:: EXTRACTED DATA ::
##########

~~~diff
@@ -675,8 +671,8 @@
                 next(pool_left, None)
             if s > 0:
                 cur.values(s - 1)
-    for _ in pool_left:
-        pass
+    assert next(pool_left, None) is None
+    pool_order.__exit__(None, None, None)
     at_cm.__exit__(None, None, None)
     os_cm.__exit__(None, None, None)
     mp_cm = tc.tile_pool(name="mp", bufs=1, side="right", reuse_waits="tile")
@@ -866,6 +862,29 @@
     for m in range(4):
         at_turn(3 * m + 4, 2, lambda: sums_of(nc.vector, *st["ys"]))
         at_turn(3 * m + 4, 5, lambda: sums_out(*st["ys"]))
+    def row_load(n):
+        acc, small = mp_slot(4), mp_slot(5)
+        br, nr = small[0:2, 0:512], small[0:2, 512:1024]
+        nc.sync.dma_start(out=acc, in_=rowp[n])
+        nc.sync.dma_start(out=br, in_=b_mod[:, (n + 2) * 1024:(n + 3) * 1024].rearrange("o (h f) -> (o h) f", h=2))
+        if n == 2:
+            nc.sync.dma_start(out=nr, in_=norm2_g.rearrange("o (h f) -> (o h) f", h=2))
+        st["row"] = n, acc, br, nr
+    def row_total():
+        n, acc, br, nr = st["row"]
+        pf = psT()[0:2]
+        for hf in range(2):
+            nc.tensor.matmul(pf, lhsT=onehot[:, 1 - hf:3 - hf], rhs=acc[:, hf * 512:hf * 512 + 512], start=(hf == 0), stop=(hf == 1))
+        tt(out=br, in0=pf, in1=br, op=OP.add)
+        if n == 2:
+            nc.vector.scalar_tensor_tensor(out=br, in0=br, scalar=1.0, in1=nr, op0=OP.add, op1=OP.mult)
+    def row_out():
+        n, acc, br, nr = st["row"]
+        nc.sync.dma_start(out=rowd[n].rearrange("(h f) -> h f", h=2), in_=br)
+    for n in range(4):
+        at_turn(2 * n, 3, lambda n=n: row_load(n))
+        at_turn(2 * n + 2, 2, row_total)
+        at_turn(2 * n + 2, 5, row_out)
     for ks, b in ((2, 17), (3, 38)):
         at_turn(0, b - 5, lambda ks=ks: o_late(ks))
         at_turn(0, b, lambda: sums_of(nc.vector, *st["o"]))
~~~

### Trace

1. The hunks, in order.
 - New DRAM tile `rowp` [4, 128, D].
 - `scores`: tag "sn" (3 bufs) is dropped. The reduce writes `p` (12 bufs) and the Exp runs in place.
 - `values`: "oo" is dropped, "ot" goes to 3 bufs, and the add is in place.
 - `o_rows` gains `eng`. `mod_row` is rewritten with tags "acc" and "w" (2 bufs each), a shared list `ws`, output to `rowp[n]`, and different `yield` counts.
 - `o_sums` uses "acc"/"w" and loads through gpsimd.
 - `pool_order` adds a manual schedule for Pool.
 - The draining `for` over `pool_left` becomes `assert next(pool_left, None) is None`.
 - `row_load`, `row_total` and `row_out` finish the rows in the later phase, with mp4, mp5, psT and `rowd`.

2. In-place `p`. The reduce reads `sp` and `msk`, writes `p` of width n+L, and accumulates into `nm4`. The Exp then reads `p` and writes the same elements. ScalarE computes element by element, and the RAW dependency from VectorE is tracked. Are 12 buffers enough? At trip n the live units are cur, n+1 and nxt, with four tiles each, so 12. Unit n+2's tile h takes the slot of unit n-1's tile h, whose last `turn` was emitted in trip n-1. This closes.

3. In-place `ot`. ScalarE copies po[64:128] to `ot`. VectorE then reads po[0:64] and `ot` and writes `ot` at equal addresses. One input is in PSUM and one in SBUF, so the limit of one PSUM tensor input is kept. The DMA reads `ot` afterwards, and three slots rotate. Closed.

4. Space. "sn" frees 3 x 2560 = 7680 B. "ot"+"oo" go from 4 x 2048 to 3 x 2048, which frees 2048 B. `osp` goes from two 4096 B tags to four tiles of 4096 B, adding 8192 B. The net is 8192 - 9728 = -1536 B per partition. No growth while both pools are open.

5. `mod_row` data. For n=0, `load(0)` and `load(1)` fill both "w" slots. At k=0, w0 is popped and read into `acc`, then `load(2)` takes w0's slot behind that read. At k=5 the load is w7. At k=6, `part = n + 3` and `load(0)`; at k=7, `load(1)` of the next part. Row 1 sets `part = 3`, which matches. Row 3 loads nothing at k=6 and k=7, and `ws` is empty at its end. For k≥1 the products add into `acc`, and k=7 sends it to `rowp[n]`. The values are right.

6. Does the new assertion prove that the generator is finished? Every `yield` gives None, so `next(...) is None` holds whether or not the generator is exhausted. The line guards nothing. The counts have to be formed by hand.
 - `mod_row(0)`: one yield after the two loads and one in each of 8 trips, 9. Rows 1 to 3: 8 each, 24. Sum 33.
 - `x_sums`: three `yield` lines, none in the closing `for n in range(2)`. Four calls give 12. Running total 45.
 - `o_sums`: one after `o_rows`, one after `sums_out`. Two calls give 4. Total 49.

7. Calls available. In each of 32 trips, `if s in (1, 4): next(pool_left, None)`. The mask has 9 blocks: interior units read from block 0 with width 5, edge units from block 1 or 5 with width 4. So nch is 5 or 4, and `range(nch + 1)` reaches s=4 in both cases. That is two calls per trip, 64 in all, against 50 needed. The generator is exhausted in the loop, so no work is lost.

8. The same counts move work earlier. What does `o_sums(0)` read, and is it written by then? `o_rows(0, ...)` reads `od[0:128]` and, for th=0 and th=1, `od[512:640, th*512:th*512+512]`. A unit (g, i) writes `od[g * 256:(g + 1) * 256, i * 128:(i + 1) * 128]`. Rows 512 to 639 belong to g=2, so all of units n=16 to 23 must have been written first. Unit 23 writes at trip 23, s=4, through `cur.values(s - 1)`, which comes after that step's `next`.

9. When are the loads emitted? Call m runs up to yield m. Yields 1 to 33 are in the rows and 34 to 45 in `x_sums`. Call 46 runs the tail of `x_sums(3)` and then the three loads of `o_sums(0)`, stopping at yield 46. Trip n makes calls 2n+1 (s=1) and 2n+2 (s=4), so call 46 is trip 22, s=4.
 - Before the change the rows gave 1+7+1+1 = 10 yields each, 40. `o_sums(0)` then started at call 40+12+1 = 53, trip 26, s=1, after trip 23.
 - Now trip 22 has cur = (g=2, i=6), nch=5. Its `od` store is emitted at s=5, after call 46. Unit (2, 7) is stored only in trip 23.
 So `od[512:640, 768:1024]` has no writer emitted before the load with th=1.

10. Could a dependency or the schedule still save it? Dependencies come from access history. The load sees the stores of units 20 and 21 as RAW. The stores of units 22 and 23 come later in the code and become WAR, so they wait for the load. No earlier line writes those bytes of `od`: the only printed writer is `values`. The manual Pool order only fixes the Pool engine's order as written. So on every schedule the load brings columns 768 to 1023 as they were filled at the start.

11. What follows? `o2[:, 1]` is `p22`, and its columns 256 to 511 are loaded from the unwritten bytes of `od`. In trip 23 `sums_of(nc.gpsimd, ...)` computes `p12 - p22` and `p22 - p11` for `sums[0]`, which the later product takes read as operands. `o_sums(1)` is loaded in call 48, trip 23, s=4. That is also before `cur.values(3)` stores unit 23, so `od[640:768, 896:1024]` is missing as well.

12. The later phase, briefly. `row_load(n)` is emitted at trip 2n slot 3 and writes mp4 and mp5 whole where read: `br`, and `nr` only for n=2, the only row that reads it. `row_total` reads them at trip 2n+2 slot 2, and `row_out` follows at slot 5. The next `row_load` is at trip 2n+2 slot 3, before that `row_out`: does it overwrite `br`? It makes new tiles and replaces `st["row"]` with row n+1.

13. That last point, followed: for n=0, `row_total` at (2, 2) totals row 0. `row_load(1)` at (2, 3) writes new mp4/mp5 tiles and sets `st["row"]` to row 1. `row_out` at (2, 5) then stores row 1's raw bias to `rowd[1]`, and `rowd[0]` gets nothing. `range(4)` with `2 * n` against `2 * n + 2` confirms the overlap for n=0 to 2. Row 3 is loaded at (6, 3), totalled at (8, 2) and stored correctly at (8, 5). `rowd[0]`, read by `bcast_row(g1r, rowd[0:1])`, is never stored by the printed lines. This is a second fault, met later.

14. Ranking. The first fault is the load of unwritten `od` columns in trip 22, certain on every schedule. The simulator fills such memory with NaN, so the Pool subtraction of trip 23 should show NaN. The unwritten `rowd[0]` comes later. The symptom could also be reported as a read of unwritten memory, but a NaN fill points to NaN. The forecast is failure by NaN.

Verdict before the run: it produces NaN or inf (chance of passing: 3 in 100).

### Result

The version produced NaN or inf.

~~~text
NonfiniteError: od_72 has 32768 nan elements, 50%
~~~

##########

:: WHAT YOU SHOULD DO ::
Within the listing above, give again exactly every line from the line with "24. Sum 33." through the line with "- Now trip 22", both included, and no other line.

:: TASK SOLUTION ::
 - `mod_row(0)`: one yield after the two loads and one in each of 8 trips, 9. Rows 1 to 3: 8 each, 24. Sum 33.
 - `x_sums`: three `yield` lines, none in the closing `for n in range(2)`. Four calls give 12. Running total 45.
 - `o_sums`: one after `o_rows`, one after `sums_out`. Two calls give 4. Total 49.

7. Calls available. In each of 32 trips, `if s in (1, 4): next(pool_left, None)`. The mask has 9 blocks: interior units read from block 0 with width 5, edge units from block 1 or 5 with width 4. So nch is 5 or 4, and `range(nch + 1)` reaches s=4 in both cases. That is two calls per trip, 64 in all, against 50 needed. The generator is exhausted in the loop, so no work is lost.

8. The same counts move work earlier. What does `o_sums(0)` read, and is it written by then? `o_rows(0, ...)` reads `od[0:128]` and, for th=0 and th=1, `od[512:640, th*512:th*512+512]`. A unit (g, i) writes `od[g * 256:(g + 1) * 256, i * 128:(i + 1) * 128]`. Rows 512 to 639 belong to g=2, so all of units n=16 to 23 must have been written first. Unit 23 writes at trip 23, s=4, through `cur.values(s - 1)`, which comes after that step's `next`.

9. When are the loads emitted? Call m runs up to yield m. Yields 1 to 33 are in the rows and 34 to 45 in `x_sums`. Call 46 runs the tail of `x_sums(3)` and then the three loads of `o_sums(0)`, stopping at yield 46. Trip n makes calls 2n+1 (s=1) and 2n+2 (s=4), so call 46 is trip 22, s=4.
 - Before the change the rows gave 1+7+1+1 = 10 yields each, 40. `o_sums(0)` then started at call 40+12+1 = 53, trip 26, s=1, after trip 23.
 - Now trip 22 has cur = (g=2, i=6), nch=5. Its `od` store is emitted at s=5, after call 46. Unit (2, 7) is stored only in trip 23.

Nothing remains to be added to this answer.